- Exercise description: In the entries below, filter for the word "lambda" and copy every matching line.

[Source records]
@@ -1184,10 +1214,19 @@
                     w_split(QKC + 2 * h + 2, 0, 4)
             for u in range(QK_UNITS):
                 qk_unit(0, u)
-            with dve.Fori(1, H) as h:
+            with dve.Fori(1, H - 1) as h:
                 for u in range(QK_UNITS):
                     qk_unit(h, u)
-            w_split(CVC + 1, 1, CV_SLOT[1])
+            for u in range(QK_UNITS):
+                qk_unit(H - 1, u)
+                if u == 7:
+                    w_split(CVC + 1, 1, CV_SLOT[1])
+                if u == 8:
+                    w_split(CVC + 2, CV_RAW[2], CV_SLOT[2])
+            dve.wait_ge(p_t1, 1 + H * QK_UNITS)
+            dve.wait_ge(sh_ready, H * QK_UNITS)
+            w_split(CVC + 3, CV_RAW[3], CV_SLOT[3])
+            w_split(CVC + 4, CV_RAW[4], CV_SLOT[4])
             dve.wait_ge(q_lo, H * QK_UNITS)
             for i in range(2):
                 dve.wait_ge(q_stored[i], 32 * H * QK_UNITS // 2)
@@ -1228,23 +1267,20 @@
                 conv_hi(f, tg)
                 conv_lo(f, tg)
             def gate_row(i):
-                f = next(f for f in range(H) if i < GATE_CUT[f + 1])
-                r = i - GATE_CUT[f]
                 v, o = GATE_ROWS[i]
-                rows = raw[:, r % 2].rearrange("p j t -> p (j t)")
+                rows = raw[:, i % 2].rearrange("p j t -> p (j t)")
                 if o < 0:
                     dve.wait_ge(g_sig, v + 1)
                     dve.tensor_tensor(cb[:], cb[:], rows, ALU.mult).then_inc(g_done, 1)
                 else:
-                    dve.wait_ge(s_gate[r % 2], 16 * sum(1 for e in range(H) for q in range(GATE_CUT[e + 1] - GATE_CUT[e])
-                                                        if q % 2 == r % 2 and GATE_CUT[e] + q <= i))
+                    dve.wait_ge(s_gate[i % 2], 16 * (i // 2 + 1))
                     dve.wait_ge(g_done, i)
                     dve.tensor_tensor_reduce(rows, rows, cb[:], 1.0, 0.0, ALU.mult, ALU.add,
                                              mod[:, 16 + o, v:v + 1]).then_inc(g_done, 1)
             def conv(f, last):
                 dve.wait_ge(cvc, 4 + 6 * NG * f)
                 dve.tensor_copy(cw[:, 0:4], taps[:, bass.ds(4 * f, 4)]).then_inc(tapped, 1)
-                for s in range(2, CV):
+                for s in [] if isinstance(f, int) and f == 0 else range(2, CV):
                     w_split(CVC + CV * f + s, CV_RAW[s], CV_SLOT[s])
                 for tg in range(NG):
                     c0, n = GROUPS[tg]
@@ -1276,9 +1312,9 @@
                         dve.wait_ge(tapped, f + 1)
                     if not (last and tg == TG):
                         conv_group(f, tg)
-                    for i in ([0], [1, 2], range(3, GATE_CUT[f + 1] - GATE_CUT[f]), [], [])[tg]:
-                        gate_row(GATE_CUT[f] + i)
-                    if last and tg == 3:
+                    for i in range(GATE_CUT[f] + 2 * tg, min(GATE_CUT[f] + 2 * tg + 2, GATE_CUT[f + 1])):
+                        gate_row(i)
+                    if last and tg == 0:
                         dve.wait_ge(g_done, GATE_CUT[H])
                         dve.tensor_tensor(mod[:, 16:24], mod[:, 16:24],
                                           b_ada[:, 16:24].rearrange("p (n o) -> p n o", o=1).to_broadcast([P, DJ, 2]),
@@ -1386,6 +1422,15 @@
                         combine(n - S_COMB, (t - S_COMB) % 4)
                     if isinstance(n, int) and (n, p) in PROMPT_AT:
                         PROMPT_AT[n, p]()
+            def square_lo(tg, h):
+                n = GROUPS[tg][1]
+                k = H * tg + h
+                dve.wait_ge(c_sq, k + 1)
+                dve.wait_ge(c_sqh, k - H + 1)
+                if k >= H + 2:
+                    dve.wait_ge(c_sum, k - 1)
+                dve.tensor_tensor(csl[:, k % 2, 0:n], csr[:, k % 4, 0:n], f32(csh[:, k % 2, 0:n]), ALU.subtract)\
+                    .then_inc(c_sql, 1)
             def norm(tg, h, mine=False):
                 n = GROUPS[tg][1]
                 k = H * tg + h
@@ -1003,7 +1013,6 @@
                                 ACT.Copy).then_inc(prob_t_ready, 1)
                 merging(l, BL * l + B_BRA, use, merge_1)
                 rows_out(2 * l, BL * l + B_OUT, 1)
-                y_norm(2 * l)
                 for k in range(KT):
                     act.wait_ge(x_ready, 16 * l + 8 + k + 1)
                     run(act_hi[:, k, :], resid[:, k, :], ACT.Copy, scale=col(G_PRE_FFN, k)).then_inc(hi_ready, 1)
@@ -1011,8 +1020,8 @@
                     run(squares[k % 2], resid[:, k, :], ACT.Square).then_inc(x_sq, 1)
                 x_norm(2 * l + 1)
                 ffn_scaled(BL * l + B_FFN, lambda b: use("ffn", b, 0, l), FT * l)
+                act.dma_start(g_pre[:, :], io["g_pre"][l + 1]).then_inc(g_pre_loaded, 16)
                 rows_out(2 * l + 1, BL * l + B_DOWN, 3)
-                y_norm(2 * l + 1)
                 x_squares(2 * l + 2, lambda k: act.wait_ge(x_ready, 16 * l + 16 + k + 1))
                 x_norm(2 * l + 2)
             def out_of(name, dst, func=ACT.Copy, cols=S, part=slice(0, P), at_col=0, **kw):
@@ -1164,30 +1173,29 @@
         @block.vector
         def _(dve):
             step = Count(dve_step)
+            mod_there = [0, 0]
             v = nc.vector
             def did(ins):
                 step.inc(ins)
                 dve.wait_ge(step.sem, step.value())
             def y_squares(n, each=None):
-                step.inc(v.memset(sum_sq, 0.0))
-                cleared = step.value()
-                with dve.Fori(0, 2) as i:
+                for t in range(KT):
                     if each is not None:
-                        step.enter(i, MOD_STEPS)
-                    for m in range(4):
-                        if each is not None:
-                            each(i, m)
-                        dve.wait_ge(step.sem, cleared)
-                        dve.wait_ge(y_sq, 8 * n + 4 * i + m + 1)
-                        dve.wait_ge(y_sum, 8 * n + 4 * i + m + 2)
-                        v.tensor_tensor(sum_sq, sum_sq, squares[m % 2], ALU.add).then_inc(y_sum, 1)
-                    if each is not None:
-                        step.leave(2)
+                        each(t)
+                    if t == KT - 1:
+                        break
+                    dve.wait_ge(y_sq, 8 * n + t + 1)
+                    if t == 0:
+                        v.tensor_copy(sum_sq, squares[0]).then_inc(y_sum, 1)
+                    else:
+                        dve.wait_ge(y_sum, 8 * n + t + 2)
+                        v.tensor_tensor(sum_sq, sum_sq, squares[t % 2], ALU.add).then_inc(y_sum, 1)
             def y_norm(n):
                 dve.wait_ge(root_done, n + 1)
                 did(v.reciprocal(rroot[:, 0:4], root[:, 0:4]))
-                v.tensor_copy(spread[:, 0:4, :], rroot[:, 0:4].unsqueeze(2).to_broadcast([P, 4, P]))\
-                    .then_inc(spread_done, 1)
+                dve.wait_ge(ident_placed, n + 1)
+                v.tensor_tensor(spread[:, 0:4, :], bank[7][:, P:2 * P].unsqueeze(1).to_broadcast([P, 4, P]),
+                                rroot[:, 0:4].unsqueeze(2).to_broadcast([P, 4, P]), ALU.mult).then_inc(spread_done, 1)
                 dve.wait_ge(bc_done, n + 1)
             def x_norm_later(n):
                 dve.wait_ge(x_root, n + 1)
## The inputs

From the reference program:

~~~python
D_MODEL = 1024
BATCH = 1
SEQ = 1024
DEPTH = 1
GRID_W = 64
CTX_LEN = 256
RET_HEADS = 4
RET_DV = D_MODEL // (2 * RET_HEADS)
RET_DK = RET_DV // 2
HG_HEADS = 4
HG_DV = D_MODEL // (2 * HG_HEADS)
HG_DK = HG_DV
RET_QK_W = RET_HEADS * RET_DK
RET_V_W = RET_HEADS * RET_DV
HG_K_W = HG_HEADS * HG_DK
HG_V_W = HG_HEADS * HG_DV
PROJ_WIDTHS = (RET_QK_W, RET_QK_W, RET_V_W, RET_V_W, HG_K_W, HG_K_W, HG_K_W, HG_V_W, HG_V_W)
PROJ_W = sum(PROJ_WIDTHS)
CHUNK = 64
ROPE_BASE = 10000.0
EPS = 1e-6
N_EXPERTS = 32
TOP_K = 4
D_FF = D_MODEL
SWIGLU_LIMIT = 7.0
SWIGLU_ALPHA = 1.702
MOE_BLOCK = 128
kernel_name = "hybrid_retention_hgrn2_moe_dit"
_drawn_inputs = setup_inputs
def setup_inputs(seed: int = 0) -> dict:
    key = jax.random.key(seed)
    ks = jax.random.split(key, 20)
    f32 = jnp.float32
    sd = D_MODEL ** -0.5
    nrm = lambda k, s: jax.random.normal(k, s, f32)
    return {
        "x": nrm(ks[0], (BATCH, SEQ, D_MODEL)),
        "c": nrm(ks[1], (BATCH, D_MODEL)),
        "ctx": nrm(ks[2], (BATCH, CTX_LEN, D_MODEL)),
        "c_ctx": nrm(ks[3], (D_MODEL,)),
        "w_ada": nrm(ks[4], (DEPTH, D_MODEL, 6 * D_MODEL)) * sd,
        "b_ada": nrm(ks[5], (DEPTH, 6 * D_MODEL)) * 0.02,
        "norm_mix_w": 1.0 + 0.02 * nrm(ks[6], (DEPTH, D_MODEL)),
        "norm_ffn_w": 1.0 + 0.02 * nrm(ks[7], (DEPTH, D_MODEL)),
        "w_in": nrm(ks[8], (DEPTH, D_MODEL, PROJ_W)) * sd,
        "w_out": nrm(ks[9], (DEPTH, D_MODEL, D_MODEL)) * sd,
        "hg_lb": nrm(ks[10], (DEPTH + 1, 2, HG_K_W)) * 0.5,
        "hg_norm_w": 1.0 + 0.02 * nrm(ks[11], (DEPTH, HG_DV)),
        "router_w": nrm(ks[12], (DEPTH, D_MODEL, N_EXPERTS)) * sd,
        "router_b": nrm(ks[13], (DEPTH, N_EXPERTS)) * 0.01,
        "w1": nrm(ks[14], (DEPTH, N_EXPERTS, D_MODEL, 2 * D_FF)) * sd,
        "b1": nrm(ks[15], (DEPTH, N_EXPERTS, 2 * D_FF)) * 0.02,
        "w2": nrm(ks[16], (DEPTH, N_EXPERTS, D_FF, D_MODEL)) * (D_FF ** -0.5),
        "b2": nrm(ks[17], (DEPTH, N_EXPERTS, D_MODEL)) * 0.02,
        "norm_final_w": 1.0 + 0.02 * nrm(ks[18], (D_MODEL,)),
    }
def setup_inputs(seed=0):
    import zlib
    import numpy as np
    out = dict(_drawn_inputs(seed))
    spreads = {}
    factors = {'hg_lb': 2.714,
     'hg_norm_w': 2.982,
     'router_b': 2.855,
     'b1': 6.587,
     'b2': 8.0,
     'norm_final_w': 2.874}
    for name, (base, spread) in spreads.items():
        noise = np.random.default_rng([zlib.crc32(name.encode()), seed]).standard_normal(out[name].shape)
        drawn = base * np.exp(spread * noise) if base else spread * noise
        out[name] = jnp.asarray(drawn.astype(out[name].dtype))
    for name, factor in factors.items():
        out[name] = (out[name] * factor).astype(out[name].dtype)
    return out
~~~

- Answer to this exercise:
                 ffn_scaled(BL * l + B_FFN, lambda b: use("ffn", b, 0, l), FT * l)
                 x_squares(2 * l + 2, lambda k: act.wait_ge(x_ready, 16 * l + 16 + k + 1))
    nrm = lambda k, s: jax.random.normal(k, s, f32)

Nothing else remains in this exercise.